*** Opening DATASET CONTENT ***

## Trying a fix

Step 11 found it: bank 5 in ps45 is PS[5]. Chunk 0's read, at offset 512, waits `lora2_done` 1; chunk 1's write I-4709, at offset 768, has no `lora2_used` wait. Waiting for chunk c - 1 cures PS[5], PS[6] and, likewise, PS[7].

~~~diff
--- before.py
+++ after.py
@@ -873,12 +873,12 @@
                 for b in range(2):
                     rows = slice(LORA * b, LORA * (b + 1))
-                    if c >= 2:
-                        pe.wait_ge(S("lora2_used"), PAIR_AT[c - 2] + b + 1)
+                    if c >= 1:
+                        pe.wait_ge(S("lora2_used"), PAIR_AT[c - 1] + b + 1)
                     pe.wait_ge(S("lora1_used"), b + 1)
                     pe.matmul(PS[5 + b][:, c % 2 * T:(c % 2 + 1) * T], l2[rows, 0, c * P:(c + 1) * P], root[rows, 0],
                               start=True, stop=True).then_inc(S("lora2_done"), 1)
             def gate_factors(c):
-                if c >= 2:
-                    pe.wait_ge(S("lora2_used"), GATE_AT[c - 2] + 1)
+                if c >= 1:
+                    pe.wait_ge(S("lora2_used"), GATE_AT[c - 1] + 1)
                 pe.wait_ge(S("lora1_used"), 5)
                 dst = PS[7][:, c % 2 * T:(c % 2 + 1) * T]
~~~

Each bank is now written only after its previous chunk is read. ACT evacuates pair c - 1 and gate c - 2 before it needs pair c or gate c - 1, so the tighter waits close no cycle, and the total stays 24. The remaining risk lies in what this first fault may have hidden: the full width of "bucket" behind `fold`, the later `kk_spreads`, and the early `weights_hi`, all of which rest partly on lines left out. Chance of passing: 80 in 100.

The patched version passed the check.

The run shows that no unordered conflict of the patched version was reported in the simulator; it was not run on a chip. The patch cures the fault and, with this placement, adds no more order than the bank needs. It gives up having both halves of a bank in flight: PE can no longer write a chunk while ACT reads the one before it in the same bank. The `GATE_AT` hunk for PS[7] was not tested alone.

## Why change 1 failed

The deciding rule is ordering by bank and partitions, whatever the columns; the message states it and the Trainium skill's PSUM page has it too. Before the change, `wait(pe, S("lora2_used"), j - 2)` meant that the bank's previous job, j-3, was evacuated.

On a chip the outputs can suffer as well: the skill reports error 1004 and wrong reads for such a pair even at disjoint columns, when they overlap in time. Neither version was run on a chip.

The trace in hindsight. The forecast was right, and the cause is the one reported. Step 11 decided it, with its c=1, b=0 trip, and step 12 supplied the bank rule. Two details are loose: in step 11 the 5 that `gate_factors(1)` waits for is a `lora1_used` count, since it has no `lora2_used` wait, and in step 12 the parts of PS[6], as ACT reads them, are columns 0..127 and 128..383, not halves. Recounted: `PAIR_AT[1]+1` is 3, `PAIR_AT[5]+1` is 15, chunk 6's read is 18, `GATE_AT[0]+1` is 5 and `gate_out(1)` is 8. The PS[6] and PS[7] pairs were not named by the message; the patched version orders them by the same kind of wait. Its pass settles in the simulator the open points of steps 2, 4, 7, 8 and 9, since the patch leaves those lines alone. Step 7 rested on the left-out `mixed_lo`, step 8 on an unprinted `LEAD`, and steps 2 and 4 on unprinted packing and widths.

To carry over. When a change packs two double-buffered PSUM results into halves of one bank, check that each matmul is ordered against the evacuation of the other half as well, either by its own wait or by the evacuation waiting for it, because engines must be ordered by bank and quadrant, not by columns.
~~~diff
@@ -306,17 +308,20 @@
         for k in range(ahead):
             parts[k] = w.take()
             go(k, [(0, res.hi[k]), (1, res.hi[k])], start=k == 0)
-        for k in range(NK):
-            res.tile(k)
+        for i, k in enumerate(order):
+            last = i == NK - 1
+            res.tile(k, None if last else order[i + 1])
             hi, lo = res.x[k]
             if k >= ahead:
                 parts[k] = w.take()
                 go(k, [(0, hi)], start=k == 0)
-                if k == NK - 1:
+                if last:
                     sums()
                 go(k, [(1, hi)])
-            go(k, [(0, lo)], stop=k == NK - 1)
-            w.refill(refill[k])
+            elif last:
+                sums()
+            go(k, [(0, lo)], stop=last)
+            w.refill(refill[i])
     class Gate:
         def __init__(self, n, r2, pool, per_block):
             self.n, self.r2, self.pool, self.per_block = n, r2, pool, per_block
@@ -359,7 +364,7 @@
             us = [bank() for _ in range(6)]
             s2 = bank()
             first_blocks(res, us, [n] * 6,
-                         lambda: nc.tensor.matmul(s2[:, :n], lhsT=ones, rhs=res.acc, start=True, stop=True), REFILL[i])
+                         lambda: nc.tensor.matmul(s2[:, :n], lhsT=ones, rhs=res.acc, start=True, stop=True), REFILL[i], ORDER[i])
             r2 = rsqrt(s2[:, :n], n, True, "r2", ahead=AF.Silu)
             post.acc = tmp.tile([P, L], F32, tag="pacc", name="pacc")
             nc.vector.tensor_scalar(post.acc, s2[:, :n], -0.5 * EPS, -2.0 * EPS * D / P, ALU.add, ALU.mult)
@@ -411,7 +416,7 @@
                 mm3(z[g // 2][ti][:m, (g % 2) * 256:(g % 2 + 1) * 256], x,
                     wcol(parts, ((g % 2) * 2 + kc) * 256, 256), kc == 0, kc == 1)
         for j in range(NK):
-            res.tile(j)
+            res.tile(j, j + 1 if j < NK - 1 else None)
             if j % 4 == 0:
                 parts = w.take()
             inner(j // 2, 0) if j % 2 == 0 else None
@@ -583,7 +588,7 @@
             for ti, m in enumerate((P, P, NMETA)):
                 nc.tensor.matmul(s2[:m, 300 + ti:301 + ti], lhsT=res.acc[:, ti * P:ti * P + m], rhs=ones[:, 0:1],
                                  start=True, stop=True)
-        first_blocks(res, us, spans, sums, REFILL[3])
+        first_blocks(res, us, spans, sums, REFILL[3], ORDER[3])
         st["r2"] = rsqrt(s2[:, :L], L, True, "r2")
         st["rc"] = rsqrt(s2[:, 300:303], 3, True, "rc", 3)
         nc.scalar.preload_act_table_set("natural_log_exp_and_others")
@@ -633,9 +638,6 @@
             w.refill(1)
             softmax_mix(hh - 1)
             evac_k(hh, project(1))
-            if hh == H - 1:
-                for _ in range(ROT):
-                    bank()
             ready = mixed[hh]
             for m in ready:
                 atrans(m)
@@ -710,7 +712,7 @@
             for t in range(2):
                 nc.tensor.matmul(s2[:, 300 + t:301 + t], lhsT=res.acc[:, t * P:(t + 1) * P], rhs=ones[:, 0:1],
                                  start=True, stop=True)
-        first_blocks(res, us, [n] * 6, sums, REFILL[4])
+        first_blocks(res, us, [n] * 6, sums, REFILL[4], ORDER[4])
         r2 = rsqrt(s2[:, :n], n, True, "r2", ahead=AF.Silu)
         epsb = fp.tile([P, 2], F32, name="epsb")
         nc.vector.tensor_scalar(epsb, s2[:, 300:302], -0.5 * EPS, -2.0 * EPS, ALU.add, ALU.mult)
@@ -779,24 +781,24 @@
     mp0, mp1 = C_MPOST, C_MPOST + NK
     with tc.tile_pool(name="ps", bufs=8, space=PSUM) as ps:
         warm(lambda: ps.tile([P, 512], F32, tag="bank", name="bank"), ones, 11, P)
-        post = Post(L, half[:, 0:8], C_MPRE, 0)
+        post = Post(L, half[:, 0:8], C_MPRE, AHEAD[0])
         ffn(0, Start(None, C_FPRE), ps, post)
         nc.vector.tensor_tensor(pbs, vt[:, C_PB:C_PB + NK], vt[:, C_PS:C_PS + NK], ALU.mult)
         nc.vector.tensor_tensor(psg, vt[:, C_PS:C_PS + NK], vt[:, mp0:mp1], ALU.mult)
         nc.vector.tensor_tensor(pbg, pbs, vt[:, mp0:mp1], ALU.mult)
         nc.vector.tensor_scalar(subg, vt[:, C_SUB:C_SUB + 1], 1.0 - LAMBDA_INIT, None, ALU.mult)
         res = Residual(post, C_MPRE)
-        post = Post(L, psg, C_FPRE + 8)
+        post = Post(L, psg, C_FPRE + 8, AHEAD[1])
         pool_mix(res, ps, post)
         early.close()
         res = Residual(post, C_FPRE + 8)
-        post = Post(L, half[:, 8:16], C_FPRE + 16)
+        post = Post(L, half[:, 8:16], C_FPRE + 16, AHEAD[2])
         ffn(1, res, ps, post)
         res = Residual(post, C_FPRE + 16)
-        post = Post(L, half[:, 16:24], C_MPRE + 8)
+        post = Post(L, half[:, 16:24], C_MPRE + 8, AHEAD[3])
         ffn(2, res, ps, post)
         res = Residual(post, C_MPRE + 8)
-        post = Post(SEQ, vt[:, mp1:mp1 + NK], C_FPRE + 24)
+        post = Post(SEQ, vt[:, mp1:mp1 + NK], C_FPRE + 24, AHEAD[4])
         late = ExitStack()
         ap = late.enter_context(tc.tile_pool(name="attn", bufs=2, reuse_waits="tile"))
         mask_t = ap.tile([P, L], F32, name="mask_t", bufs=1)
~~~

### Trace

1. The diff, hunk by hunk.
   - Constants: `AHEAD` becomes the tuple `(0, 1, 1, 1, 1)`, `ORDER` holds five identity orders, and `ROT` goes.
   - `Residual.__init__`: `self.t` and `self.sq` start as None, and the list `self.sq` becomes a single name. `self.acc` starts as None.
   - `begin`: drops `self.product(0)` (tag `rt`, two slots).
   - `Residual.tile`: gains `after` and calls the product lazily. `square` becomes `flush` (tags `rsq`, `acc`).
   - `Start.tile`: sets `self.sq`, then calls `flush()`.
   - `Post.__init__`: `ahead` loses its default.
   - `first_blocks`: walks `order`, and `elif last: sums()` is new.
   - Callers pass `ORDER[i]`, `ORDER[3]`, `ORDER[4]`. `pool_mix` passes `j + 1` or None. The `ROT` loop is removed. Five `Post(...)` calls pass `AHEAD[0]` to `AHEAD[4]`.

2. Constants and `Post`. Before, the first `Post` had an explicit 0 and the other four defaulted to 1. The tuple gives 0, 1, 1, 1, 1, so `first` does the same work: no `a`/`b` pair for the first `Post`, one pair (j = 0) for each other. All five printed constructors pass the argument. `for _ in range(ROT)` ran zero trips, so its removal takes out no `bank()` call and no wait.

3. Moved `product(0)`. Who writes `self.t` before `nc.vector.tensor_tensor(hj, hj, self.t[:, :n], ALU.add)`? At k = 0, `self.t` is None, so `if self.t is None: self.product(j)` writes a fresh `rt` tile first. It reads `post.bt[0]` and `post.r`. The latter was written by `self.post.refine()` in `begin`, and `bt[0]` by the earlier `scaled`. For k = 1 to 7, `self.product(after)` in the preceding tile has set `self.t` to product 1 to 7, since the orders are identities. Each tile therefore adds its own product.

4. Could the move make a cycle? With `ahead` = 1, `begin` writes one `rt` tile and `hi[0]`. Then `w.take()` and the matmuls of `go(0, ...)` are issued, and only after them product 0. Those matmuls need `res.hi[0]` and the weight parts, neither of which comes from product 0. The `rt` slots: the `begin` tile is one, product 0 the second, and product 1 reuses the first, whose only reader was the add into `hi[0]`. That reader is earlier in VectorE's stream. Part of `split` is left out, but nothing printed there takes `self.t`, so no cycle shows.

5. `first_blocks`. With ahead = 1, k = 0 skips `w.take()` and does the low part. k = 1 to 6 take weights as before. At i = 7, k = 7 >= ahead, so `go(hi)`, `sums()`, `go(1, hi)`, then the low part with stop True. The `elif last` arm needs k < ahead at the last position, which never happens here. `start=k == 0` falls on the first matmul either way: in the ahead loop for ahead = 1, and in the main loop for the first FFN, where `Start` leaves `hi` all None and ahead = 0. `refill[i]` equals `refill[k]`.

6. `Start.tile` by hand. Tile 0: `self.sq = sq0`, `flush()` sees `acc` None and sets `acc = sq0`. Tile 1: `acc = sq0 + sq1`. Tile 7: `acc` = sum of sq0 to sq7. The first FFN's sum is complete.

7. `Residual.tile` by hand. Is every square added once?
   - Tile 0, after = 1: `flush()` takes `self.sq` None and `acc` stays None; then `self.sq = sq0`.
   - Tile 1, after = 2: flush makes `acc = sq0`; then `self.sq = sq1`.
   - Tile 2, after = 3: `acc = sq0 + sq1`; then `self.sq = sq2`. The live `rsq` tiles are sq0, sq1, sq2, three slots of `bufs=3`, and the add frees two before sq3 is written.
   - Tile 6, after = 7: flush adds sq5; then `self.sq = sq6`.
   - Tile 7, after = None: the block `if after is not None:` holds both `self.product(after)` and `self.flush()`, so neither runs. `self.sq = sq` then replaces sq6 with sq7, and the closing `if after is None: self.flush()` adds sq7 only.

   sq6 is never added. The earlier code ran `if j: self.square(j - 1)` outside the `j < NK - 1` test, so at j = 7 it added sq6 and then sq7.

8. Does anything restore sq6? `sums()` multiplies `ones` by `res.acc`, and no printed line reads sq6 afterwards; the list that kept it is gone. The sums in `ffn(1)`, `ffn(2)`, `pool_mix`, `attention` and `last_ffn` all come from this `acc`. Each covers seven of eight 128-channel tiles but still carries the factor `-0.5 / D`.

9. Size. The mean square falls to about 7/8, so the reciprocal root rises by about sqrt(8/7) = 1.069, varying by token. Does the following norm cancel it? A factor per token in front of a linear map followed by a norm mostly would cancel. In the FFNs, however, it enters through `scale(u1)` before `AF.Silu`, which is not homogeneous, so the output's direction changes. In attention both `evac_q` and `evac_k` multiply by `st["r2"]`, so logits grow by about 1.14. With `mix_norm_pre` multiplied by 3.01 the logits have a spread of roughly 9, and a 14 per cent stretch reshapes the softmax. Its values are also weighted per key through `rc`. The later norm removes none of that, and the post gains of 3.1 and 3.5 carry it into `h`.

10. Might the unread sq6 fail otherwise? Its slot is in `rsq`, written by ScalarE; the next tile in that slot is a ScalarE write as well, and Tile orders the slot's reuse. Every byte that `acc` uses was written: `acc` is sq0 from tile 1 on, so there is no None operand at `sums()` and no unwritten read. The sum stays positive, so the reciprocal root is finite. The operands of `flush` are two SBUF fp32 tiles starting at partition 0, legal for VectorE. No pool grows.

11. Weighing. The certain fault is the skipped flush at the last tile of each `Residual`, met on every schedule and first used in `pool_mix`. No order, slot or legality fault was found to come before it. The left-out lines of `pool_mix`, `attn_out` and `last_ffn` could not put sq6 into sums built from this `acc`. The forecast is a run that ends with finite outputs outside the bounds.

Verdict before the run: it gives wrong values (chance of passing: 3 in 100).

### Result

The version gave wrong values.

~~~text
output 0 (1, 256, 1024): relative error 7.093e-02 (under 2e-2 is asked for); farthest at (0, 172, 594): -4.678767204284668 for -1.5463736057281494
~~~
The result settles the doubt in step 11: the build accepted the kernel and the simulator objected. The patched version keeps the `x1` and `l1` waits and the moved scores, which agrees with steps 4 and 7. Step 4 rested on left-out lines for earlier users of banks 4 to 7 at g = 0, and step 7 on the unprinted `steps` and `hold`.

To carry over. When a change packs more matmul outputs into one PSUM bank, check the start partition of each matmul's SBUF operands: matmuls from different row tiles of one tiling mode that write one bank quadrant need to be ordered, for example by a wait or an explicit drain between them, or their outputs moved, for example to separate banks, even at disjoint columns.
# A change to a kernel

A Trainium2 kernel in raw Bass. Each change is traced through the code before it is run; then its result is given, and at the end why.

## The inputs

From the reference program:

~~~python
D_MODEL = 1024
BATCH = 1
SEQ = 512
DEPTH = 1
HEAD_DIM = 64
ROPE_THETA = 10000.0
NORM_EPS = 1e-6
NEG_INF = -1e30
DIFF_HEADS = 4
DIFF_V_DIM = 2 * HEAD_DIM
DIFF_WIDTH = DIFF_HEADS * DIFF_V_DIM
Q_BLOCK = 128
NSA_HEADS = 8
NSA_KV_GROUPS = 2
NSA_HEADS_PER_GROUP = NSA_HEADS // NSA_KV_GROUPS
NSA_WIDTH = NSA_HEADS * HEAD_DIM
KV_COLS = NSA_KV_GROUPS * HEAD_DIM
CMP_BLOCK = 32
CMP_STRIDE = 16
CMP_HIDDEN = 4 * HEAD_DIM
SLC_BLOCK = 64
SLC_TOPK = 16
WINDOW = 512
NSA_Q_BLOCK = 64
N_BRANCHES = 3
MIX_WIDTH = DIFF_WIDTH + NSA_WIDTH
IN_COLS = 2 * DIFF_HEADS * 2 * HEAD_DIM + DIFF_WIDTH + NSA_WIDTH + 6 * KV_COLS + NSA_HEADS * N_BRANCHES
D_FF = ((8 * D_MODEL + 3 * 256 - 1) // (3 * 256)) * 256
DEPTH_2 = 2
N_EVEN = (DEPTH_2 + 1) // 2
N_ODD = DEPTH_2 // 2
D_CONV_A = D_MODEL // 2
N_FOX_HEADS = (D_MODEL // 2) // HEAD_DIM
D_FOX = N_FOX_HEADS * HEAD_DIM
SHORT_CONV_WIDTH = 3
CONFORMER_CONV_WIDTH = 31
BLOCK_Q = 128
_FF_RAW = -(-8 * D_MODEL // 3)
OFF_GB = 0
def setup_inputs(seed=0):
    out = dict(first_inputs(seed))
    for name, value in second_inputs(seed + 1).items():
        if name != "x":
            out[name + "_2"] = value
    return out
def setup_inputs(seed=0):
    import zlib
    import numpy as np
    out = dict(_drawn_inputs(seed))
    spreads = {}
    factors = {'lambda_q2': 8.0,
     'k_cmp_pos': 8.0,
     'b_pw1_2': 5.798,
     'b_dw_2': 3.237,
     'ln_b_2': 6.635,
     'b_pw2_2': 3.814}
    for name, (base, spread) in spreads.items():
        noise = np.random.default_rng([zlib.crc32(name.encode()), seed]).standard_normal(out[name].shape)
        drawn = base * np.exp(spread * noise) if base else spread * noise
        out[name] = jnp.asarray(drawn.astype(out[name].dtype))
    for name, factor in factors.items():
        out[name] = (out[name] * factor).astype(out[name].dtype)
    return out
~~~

*** Closing DATASET CONTENT ***

WORK INSTRUCTION »
Look above for the line holding "sum is complete." and the line holding "square added once?", then output exactly those two lines and every line between them, nothing more.

EXPECTED OUTPUT »
6. `Start.tile` by hand. Tile 0: `self.sq = sq0`, `flush()` sees `acc` None and sets `acc = sq0`. Tile 1: `acc = sq0 + sq1`. Tile 7: `acc` = sum of sq0 to sq7. The first FFN's sum is complete.

7. `Residual.tile` by hand. Is every square added once?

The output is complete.